Problem description:
From the entries below, copy every line holding the word "handles".

(Recorded data begins)

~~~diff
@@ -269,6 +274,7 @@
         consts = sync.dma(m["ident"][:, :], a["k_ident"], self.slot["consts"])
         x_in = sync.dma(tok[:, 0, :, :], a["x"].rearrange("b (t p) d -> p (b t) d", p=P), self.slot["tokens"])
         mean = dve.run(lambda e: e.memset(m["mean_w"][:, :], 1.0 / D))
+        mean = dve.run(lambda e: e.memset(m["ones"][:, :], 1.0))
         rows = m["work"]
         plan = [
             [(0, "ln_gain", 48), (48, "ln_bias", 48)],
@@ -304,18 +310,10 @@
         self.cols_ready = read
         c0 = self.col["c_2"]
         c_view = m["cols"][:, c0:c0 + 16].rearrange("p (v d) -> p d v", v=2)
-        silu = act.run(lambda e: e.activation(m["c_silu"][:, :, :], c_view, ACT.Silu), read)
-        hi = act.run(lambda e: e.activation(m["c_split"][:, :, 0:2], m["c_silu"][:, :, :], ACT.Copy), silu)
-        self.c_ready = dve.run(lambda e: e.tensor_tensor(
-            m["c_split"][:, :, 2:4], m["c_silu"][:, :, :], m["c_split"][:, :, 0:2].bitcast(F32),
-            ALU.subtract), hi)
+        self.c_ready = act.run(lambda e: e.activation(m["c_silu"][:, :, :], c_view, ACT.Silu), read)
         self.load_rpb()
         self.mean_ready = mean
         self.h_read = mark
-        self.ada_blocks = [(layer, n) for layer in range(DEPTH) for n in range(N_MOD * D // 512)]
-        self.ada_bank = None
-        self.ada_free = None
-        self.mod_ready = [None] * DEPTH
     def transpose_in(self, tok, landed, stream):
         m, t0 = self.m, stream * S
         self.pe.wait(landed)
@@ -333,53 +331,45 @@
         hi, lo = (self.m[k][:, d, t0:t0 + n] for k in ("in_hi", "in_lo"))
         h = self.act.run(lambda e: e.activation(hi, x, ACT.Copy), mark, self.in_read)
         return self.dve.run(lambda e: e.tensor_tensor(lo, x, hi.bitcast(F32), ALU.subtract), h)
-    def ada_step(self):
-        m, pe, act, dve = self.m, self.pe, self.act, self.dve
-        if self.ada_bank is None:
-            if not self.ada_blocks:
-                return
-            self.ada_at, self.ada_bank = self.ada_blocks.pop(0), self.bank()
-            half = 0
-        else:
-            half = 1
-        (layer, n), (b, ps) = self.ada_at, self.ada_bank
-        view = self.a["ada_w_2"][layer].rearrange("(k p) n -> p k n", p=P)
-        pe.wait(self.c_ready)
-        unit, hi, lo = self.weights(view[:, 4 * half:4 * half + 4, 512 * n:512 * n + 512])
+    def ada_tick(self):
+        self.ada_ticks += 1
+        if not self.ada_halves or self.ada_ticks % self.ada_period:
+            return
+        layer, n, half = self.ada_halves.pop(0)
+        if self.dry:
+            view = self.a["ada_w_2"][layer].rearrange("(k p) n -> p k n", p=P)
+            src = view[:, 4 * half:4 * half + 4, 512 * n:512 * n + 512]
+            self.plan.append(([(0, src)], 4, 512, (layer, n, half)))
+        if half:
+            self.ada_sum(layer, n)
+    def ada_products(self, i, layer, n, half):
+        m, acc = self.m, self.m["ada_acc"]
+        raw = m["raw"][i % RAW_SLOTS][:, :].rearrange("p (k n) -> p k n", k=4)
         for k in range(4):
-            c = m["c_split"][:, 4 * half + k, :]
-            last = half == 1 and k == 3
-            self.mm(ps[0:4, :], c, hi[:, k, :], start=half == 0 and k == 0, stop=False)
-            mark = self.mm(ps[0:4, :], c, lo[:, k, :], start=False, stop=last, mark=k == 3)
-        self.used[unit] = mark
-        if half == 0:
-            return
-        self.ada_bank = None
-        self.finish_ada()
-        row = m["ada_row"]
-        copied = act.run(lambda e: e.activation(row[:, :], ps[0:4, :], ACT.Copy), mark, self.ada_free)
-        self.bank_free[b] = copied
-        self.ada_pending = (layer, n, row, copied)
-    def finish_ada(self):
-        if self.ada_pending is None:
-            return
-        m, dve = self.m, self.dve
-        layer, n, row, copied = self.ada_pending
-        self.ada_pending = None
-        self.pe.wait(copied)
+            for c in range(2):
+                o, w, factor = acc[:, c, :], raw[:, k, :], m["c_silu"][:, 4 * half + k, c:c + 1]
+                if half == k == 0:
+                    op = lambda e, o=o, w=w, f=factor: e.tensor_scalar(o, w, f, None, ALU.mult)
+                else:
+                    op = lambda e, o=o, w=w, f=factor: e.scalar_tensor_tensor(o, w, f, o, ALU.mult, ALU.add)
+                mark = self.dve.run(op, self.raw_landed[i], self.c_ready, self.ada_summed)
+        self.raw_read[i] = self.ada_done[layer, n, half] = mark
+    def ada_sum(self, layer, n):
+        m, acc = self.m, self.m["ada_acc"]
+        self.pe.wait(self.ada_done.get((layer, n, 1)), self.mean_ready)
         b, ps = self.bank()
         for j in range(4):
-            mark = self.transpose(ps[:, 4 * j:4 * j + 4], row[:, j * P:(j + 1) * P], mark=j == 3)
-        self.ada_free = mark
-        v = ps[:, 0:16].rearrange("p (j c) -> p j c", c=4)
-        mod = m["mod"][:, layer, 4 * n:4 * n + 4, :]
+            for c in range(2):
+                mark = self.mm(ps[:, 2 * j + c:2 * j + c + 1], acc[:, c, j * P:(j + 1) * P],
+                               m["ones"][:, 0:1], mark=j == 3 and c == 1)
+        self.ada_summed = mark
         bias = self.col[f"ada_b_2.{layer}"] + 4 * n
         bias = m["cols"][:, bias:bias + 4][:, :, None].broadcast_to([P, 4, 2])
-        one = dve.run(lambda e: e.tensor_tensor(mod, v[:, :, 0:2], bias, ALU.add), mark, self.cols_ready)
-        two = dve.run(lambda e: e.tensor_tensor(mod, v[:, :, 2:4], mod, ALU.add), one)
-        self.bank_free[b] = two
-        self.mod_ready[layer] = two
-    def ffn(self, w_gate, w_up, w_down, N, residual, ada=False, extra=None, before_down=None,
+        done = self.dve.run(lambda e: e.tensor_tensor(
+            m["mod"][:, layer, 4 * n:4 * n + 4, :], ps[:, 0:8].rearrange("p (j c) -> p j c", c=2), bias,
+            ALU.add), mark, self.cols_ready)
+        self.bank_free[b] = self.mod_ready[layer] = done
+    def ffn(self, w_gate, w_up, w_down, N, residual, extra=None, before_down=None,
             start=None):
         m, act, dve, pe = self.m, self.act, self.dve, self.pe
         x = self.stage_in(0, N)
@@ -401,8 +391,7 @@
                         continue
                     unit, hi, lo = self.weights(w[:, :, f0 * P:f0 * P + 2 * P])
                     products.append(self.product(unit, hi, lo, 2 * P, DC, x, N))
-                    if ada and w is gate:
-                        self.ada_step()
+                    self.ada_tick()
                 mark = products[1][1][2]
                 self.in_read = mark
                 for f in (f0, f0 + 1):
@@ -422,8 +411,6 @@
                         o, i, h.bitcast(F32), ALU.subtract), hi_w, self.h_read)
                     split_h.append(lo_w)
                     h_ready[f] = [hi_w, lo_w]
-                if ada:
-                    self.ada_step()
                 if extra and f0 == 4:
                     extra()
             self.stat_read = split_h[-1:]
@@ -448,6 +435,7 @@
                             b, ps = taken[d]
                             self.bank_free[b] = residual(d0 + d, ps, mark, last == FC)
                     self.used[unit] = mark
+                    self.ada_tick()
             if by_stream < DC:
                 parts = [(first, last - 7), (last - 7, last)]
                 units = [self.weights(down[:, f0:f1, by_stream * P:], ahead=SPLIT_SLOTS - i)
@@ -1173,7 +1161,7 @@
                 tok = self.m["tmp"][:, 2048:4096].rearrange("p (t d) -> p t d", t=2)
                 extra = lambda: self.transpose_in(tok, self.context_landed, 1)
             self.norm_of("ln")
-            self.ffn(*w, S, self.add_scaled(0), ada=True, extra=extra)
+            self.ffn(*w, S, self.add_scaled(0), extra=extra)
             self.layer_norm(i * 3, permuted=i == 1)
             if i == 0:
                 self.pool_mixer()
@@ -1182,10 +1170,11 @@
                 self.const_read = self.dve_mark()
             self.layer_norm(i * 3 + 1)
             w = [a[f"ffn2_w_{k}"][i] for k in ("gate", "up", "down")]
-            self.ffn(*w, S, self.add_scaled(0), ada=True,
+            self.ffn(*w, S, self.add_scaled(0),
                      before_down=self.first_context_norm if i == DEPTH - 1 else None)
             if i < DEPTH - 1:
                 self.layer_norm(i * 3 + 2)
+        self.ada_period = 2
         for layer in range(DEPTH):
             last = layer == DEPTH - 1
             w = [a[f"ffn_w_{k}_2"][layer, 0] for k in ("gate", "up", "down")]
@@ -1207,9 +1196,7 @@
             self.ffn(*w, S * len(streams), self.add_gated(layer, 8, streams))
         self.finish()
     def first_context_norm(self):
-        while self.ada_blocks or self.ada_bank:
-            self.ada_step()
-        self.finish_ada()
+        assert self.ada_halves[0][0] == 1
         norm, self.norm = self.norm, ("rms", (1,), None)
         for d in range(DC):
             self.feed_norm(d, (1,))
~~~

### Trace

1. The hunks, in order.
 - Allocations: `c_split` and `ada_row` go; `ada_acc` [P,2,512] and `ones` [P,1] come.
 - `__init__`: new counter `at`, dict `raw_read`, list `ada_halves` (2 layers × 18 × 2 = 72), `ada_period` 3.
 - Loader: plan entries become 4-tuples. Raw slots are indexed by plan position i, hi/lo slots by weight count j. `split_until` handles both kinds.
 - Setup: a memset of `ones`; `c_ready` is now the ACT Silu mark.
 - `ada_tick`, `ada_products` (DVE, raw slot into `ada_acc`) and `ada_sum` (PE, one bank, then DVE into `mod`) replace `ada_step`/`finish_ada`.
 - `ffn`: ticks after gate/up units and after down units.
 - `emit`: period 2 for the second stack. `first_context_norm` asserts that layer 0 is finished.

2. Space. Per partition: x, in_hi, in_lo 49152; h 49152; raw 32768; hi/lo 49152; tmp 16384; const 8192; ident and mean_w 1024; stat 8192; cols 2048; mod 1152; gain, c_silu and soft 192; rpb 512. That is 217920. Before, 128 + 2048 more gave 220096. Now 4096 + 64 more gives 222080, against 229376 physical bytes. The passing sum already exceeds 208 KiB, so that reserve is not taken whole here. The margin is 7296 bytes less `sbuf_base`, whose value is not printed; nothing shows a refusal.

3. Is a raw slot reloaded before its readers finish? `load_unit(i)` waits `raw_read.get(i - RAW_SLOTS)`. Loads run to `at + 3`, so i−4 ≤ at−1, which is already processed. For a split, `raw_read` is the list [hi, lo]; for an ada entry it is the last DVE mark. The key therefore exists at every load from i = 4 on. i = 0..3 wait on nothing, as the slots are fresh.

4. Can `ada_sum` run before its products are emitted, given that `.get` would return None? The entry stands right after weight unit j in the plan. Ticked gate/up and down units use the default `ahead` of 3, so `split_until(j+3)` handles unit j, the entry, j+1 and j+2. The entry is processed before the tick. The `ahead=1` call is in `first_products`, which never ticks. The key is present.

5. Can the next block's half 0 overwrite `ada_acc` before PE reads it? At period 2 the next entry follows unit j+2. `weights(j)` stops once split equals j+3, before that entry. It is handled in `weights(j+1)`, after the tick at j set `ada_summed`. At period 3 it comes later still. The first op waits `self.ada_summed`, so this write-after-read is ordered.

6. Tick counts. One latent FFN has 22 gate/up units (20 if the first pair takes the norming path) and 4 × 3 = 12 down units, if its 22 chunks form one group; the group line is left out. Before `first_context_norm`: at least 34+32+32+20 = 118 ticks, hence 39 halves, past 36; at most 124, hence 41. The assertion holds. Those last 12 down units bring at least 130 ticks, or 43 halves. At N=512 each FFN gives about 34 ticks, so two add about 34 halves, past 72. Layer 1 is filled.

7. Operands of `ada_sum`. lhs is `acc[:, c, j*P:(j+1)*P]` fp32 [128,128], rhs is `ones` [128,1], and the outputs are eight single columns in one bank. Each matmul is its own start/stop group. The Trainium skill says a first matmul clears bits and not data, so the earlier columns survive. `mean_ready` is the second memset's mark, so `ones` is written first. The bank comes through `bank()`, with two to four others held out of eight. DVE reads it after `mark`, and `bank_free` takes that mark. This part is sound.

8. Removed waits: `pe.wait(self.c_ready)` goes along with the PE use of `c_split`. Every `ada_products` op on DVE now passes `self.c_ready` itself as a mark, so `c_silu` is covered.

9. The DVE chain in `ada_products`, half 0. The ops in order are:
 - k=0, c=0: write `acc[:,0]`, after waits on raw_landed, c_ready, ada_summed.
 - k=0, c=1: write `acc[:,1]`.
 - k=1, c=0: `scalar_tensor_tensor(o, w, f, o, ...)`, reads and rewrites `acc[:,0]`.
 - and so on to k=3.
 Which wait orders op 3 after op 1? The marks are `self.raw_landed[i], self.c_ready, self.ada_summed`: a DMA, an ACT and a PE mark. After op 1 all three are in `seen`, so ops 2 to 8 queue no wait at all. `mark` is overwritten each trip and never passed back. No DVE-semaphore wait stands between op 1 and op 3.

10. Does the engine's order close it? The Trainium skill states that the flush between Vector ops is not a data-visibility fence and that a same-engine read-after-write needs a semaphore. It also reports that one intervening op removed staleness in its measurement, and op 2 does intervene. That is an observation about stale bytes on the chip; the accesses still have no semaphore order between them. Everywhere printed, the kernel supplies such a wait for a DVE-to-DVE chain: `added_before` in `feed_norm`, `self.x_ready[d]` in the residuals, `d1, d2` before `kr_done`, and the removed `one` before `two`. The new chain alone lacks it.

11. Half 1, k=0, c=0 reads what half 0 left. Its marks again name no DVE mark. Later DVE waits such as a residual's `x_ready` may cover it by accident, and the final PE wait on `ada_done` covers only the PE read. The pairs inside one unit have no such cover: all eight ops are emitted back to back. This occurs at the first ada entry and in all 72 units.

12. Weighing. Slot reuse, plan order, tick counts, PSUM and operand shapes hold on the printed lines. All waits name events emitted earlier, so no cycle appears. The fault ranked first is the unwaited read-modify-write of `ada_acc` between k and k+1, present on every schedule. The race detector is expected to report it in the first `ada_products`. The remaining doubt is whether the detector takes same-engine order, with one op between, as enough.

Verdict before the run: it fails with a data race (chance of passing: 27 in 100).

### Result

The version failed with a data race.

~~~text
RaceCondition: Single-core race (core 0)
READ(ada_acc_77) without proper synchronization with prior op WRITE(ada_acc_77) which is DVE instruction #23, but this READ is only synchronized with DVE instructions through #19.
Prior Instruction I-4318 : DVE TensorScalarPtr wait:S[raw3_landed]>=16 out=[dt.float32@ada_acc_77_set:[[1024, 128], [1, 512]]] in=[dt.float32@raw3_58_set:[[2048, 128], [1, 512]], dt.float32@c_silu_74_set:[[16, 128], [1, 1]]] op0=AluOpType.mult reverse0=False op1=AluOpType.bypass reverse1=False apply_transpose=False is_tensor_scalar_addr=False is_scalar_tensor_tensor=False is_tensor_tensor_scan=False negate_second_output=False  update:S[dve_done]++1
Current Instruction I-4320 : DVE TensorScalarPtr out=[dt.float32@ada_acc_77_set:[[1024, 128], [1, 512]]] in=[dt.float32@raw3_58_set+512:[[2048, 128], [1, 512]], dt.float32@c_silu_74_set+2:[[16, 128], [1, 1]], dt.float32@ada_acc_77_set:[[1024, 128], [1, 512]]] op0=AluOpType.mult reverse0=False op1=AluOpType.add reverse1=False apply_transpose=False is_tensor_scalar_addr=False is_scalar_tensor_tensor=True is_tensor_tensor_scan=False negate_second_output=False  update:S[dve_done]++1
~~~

(Recorded data ends)

Solution:
 - Loader: plan entries become 4-tuples. Raw slots are indexed by plan position i, hi/lo slots by weight count j. `split_until` handles both kinds.
4. Can `ada_sum` run before its products are emitted, given that `.get` would return None? The entry stands right after weight unit j in the plan. Ticked gate/up and down units use the default `ahead` of 3, so `split_until(j+3)` handles unit j, the entry, j+1 and j+2. The entry is processed before the tick. The `ahead=1` call is in `first_products`, which never ticks. The key is present.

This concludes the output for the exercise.